◆ Goal of the exercise: State how many lines in the entries below hold the string "bhqk", and give nothing besides that number.

*** Opening The records ***

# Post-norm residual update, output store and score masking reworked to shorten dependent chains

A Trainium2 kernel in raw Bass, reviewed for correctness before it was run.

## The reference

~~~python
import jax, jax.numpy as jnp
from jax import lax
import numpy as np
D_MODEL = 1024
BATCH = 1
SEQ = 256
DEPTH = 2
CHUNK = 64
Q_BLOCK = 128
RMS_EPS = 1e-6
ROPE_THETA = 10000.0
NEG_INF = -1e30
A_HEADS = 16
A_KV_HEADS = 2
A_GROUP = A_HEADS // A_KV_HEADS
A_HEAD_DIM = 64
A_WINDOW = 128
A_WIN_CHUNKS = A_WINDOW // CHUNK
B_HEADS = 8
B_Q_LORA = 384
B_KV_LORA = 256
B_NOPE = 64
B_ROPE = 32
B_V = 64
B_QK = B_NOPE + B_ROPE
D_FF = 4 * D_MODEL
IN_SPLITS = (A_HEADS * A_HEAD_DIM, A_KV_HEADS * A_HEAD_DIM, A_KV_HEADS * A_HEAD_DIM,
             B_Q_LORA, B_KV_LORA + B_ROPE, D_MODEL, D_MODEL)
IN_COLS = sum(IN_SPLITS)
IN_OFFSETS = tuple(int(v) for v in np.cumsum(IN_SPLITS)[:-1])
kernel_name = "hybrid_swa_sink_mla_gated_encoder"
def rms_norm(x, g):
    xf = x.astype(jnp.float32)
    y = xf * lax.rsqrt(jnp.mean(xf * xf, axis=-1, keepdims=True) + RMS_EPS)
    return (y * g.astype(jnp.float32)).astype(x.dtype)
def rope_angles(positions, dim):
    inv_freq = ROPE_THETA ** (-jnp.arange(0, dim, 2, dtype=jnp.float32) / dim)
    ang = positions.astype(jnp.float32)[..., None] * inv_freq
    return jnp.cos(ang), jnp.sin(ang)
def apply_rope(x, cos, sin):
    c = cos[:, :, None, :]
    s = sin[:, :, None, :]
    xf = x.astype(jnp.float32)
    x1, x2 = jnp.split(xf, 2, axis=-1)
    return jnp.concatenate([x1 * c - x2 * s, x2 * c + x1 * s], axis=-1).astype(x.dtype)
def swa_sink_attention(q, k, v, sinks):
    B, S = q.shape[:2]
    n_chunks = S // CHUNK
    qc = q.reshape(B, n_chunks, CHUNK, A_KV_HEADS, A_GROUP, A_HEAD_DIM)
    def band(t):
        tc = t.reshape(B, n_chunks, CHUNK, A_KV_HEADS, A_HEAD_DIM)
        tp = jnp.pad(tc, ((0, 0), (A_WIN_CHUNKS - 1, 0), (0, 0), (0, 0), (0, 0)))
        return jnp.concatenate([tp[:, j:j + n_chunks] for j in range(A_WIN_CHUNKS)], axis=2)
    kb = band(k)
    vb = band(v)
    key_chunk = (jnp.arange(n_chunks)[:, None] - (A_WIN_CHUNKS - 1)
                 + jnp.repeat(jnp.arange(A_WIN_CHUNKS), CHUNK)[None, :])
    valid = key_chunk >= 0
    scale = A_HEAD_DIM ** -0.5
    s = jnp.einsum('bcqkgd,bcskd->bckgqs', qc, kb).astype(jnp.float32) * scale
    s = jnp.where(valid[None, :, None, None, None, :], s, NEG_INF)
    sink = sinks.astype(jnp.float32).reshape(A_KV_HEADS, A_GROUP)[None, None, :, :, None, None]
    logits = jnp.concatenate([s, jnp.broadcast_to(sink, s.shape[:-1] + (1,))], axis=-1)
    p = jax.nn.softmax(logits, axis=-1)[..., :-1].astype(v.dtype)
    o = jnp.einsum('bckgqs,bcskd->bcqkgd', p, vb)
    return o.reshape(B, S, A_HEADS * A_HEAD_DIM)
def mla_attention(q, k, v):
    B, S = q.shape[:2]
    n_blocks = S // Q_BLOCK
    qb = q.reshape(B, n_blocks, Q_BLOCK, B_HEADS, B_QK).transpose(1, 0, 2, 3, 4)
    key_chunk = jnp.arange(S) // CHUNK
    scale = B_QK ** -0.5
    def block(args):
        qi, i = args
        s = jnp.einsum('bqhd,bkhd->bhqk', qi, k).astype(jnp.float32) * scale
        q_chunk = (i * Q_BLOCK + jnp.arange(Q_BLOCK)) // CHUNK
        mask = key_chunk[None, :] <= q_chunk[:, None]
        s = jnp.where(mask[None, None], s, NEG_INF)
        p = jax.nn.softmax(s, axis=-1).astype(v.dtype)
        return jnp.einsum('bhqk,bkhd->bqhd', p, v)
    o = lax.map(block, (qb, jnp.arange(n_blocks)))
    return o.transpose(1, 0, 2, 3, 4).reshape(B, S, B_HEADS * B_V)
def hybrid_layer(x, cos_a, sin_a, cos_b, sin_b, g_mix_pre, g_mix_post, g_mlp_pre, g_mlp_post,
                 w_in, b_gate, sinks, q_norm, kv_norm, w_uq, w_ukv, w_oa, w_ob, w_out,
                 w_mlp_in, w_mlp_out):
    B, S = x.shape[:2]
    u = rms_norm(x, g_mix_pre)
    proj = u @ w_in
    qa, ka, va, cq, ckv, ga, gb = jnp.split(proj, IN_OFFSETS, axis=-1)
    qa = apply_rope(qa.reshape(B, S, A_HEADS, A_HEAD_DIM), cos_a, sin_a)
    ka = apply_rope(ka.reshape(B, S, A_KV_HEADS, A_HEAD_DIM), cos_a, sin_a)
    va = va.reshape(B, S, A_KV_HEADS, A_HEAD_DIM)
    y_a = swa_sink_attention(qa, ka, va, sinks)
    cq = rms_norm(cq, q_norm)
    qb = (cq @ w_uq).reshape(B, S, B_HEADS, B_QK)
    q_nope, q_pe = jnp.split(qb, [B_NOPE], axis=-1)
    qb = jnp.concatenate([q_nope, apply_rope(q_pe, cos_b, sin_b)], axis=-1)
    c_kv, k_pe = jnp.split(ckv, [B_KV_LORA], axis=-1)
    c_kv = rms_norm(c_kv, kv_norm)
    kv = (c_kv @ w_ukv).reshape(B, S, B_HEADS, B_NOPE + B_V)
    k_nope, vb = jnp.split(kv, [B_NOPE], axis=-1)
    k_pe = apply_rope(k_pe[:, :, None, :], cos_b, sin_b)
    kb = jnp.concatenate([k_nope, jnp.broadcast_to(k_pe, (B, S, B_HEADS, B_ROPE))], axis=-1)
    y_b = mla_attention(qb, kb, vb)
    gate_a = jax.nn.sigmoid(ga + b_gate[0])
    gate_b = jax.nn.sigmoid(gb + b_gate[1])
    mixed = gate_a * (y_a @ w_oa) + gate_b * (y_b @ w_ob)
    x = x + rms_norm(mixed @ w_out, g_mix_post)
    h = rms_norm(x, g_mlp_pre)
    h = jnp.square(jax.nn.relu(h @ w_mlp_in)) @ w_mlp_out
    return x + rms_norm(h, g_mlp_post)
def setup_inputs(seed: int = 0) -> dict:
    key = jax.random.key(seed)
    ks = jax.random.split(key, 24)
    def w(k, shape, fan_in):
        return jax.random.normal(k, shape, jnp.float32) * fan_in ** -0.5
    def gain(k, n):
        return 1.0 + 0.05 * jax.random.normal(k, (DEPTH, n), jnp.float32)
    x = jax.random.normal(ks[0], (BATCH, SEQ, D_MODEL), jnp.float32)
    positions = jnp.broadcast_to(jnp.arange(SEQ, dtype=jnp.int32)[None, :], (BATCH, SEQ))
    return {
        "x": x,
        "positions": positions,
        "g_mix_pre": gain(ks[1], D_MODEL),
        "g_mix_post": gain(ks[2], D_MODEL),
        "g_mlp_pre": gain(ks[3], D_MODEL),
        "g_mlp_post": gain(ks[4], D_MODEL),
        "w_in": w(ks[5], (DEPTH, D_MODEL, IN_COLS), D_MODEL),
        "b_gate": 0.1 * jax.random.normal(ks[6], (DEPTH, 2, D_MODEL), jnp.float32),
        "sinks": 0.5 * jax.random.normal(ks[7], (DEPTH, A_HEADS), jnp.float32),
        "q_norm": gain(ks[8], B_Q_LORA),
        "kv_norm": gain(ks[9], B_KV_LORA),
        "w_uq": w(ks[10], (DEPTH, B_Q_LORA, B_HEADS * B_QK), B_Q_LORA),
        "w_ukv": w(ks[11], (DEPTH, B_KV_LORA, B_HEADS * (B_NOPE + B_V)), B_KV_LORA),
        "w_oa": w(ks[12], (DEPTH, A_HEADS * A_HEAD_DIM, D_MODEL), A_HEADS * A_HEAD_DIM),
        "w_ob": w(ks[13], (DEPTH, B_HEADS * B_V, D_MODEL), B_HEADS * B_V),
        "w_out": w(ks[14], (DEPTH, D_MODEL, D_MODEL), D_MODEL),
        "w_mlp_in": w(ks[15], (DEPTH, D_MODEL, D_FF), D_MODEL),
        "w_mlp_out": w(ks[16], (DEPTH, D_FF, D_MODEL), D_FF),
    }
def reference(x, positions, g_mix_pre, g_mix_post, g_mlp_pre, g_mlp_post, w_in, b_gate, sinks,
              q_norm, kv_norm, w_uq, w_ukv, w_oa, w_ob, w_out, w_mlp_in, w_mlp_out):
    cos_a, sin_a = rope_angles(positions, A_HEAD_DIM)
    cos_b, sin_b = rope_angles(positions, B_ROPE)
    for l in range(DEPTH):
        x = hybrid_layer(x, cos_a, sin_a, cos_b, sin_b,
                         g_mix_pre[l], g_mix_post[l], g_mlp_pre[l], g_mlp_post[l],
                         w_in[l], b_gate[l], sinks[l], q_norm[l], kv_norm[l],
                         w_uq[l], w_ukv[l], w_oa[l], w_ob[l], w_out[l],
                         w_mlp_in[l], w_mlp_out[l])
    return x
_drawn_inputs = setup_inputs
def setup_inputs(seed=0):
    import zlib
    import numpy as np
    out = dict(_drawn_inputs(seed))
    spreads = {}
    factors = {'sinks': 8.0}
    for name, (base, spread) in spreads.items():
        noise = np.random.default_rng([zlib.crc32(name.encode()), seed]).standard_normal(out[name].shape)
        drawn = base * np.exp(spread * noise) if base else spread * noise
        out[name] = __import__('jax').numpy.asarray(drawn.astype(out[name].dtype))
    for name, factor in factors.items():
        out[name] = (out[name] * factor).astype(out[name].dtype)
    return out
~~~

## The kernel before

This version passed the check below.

*** Closing The records ***

◆ Your solution: 2